**Task details:**
Tally the lines of the records below that include the word "sent", and write down only that tally.

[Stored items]
──────────

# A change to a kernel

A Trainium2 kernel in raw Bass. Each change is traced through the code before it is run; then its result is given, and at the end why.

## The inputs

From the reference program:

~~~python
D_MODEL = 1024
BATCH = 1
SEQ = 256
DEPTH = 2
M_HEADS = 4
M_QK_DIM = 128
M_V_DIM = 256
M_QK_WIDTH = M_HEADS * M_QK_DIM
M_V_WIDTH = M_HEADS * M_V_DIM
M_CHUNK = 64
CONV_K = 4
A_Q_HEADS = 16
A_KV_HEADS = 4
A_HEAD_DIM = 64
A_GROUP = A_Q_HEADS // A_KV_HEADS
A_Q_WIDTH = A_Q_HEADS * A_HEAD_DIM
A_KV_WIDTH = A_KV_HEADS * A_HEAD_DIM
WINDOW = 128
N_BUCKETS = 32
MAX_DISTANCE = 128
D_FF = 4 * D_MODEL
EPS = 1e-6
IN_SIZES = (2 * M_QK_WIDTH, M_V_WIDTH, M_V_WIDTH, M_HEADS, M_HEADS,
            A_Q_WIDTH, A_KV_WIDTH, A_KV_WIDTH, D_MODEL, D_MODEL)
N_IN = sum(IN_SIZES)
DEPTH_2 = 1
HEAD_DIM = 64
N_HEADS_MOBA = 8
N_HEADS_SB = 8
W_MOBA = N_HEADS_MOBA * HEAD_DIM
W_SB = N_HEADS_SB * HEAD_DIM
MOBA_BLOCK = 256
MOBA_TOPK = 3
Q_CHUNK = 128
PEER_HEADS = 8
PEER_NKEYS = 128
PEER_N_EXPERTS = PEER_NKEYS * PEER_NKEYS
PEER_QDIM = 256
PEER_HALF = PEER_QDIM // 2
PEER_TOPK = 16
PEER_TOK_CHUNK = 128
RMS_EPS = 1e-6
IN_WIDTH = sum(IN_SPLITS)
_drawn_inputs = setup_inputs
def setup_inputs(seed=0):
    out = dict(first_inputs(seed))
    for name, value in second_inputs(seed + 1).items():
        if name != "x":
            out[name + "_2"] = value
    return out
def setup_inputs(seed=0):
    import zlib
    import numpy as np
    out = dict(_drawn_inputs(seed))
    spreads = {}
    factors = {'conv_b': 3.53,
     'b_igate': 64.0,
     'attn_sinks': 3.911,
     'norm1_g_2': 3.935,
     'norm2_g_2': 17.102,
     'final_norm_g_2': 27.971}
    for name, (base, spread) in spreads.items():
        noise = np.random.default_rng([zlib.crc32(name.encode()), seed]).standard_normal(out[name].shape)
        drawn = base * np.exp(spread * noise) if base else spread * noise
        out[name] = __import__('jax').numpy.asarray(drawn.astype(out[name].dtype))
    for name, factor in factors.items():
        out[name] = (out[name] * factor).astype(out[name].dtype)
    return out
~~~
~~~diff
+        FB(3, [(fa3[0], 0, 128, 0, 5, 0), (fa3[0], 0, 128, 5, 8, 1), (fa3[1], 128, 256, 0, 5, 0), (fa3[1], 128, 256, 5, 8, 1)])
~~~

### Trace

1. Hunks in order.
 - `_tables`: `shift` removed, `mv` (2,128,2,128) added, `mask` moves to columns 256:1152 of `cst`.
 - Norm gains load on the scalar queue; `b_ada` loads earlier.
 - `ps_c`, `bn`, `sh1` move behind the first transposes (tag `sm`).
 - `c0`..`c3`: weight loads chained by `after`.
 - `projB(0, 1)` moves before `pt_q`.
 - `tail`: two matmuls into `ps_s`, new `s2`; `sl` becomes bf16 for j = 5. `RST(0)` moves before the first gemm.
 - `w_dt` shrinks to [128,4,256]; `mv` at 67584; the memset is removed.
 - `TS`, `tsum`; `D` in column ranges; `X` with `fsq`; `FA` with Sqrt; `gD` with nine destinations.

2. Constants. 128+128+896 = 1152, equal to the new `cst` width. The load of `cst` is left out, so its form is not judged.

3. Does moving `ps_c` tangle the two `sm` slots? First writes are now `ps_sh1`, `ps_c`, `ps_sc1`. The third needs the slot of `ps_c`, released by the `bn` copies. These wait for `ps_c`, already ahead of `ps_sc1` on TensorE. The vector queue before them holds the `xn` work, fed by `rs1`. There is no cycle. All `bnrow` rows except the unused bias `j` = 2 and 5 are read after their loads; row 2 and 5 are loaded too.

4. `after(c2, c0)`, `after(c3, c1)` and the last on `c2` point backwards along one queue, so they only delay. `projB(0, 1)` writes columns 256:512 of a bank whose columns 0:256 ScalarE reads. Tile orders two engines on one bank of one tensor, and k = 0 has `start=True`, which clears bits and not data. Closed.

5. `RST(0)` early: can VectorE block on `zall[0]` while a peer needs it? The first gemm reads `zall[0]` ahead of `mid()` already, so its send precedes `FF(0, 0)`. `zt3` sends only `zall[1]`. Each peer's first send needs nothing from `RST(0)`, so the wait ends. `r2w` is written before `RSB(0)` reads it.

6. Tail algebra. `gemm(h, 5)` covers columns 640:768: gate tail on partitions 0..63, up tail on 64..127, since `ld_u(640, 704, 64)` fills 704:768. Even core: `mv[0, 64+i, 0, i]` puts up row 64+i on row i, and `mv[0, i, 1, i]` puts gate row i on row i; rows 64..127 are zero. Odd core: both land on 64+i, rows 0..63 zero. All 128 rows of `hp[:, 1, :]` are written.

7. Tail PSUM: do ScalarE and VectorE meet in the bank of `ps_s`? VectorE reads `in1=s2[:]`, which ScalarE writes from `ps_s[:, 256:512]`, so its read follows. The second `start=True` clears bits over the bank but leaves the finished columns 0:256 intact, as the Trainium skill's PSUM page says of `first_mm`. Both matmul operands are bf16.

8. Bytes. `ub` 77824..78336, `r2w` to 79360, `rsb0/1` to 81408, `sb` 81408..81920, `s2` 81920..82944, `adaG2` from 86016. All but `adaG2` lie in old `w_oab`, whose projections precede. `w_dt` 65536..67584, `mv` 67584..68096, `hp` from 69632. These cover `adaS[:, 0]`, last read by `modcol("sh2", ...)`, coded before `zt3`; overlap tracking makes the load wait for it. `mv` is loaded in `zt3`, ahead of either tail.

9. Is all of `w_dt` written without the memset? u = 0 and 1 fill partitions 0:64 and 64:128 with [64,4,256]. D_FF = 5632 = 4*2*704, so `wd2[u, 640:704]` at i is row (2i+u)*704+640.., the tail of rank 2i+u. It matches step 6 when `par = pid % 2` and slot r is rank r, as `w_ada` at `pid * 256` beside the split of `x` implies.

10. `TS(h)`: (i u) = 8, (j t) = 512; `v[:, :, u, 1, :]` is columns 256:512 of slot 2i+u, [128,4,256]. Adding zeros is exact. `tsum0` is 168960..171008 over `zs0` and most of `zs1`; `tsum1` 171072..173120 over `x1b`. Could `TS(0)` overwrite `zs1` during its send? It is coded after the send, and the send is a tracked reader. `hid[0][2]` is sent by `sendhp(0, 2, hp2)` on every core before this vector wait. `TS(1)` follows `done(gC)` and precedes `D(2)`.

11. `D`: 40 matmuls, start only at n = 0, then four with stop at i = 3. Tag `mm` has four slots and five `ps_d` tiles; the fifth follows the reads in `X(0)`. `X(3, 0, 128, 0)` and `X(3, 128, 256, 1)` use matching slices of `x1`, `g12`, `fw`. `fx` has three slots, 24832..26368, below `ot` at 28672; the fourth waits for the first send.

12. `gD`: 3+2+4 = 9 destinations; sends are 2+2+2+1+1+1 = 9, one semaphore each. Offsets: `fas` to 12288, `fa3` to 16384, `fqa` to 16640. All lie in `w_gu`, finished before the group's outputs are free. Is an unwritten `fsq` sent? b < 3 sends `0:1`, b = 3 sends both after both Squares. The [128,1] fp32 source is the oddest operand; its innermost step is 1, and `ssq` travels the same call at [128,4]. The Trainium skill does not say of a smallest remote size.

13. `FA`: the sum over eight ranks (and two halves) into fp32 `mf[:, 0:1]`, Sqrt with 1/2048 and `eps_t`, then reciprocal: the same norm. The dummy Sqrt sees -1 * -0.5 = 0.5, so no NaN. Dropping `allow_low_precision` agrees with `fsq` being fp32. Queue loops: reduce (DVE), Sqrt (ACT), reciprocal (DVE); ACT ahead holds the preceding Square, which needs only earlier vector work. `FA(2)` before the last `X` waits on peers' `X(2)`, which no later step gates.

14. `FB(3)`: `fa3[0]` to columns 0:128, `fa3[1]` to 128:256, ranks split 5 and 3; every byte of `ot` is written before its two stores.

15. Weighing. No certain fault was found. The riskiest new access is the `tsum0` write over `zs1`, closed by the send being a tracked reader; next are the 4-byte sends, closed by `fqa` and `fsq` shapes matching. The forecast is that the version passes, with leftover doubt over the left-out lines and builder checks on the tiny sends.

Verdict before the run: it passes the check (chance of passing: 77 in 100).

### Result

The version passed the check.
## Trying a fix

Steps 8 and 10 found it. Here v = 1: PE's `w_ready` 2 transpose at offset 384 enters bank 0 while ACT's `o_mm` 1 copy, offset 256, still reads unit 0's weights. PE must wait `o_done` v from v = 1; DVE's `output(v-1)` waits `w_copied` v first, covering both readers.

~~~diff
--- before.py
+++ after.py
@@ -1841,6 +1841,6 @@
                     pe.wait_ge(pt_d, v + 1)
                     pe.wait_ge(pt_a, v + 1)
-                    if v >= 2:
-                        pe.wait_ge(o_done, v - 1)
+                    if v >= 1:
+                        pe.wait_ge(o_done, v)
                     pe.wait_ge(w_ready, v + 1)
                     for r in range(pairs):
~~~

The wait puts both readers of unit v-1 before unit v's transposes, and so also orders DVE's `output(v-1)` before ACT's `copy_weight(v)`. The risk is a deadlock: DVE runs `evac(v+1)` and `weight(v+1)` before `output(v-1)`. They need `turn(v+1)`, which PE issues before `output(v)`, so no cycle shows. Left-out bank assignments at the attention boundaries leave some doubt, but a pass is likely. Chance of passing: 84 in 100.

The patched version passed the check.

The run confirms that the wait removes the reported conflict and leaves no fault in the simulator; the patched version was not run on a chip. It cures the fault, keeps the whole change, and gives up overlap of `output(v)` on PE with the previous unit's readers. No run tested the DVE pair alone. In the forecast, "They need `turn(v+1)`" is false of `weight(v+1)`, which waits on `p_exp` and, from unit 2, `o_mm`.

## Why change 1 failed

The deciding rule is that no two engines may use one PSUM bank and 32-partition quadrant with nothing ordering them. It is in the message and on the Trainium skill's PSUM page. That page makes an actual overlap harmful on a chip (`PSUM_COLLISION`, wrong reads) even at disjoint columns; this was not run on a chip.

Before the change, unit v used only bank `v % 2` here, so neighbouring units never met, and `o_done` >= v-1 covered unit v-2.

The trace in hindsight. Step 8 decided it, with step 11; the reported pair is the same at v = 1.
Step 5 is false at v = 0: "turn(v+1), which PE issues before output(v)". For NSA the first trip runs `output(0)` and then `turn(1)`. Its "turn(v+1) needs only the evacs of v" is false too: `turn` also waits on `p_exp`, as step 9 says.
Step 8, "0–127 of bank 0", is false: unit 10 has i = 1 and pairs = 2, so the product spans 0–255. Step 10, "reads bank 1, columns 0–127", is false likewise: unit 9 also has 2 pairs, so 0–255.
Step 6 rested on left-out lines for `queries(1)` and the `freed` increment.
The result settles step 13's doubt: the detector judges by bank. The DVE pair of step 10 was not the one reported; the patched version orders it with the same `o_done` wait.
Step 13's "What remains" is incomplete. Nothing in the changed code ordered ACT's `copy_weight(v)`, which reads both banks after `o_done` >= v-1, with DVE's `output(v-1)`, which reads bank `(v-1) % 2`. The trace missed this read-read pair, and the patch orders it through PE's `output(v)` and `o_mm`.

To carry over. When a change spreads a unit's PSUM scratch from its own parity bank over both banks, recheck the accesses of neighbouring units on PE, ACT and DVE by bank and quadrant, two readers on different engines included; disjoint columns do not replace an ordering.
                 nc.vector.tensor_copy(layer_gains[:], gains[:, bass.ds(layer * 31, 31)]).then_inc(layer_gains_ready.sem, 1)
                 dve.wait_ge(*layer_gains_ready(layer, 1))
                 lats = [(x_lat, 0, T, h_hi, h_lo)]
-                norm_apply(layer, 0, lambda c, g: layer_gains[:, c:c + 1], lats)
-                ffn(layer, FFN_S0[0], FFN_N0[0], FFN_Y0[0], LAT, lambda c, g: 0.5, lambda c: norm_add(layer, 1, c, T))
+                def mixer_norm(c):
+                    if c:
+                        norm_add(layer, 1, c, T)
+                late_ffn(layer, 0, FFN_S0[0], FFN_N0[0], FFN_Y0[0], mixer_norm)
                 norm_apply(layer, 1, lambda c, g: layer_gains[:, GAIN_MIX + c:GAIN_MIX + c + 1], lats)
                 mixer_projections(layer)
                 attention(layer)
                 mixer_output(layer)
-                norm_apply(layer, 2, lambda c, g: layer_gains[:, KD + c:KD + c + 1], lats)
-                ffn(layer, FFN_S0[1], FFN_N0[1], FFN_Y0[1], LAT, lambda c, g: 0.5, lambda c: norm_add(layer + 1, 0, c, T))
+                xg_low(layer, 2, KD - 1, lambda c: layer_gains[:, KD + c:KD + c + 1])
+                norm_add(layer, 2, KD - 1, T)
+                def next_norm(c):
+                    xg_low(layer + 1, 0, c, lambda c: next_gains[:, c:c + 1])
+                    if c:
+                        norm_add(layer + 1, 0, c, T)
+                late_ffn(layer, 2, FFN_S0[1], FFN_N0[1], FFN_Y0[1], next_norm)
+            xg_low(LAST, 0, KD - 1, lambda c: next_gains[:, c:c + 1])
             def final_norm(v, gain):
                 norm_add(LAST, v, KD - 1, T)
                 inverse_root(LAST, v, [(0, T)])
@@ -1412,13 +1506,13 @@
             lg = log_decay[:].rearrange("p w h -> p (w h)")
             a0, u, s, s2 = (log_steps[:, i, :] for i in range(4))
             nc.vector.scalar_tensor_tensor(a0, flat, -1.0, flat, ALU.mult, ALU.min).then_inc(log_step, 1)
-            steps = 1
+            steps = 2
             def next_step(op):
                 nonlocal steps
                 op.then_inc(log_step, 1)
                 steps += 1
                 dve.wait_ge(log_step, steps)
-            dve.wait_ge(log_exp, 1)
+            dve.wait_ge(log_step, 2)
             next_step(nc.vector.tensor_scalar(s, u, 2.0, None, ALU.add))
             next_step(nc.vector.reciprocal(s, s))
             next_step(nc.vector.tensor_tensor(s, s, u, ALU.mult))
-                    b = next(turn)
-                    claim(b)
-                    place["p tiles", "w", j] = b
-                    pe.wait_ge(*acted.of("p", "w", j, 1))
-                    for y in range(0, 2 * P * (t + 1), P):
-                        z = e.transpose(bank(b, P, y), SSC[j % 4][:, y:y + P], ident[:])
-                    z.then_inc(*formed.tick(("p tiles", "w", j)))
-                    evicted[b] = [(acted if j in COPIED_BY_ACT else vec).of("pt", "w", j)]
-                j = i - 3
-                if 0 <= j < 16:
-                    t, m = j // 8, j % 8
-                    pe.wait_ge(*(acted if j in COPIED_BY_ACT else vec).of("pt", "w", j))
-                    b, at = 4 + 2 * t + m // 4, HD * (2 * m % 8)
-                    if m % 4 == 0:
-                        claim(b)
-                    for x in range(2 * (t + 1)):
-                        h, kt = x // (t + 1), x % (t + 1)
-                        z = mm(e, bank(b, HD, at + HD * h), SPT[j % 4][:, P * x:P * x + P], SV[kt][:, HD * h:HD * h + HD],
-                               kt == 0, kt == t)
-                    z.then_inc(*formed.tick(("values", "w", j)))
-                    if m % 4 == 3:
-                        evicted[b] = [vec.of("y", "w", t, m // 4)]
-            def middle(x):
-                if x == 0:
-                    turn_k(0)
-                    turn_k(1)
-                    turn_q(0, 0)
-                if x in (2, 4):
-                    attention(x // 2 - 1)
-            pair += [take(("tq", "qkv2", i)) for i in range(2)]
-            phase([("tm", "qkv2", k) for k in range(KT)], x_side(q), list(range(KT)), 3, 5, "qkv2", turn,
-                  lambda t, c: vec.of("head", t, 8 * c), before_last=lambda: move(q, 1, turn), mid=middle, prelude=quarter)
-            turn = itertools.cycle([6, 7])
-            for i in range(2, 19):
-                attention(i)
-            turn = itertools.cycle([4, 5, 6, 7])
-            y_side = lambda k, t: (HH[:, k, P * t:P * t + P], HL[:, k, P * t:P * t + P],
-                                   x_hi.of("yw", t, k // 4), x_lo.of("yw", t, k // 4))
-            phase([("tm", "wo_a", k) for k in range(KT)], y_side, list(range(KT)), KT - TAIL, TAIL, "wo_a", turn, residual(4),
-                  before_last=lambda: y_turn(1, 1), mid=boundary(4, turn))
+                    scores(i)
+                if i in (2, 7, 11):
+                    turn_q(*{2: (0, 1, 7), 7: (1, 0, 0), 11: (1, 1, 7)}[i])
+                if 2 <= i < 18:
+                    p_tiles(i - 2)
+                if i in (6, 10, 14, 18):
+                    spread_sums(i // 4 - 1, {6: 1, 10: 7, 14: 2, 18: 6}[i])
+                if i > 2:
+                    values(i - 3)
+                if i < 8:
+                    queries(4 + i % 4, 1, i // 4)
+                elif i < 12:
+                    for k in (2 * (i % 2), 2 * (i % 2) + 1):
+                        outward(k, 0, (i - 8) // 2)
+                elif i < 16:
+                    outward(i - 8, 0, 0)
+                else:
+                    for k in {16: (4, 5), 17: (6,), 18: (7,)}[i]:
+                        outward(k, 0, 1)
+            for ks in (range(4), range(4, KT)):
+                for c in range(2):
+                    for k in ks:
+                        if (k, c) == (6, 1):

──────────

**Solution for this task:**
2